- _Available records_
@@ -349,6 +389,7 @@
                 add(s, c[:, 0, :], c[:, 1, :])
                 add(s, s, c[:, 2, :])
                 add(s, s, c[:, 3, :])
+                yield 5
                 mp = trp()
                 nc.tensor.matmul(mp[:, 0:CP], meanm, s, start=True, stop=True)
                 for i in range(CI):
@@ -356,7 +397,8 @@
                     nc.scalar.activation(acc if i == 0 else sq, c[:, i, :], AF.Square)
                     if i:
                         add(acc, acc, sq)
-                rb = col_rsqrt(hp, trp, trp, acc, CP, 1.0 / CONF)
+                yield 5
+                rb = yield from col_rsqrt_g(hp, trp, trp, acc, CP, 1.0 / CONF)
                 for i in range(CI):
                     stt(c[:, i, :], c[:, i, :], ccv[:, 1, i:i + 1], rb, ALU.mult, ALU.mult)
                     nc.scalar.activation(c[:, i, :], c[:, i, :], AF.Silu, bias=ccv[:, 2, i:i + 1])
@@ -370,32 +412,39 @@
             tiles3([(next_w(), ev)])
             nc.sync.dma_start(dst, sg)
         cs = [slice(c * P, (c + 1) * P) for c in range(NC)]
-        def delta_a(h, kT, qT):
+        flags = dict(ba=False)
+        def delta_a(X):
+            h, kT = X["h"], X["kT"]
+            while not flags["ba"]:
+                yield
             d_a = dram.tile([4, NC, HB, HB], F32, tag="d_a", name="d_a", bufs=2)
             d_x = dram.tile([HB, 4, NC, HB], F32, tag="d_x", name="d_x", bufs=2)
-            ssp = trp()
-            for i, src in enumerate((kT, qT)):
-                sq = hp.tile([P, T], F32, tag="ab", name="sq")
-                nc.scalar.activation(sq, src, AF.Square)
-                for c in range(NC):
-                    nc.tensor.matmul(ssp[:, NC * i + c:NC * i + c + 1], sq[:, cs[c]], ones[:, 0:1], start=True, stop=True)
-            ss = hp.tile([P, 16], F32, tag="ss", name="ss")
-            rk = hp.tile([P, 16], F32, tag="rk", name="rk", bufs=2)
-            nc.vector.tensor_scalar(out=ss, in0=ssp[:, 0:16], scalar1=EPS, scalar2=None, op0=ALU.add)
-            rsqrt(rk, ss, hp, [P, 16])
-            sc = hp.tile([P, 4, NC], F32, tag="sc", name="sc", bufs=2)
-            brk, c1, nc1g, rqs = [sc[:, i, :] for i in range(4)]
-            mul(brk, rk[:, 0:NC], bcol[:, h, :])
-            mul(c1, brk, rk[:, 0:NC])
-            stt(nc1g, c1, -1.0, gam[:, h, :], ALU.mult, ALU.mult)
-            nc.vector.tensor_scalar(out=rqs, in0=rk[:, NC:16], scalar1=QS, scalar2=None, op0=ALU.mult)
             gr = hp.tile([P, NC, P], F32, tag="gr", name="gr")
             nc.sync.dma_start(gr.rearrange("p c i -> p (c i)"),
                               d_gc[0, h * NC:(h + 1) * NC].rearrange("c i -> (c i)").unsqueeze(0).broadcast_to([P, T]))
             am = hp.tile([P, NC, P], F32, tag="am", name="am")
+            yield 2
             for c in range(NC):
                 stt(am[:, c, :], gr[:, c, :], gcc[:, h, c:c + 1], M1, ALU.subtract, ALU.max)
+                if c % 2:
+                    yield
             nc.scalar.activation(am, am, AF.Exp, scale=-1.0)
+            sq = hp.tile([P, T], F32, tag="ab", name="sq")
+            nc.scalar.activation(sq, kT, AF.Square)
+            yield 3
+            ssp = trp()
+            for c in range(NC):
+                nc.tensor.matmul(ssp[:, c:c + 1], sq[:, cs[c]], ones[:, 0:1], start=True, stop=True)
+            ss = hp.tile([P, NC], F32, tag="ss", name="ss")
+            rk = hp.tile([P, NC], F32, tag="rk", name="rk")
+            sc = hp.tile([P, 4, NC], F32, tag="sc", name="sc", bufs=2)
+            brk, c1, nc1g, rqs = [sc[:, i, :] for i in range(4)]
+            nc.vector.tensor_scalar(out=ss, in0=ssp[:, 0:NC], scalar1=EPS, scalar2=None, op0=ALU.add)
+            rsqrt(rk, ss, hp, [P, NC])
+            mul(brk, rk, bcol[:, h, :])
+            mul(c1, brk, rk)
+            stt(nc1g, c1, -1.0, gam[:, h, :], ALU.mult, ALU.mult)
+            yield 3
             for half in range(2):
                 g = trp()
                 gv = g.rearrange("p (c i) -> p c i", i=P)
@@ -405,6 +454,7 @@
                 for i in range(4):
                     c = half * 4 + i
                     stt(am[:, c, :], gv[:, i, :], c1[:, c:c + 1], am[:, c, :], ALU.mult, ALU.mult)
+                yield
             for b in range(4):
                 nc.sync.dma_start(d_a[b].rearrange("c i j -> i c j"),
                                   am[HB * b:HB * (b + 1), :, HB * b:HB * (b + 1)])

- _To do_
A verbatim transcription is required: the first line of the listing, the line containing "col_rsqrt_g(hp, trp, trp, acc, CP, 1.0 / CONF)", and every line between them.

- _Task output_
@@ -349,6 +389,7 @@
                 add(s, c[:, 0, :], c[:, 1, :])
                 add(s, s, c[:, 2, :])
                 add(s, s, c[:, 3, :])
+                yield 5
                 mp = trp()
                 nc.tensor.matmul(mp[:, 0:CP], meanm, s, start=True, stop=True)
                 for i in range(CI):
@@ -356,7 +397,8 @@
                     nc.scalar.activation(acc if i == 0 else sq, c[:, i, :], AF.Square)
                     if i:
                         add(acc, acc, sq)
-                rb = col_rsqrt(hp, trp, trp, acc, CP, 1.0 / CONF)
+                yield 5
+                rb = yield from col_rsqrt_g(hp, trp, trp, acc, CP, 1.0 / CONF)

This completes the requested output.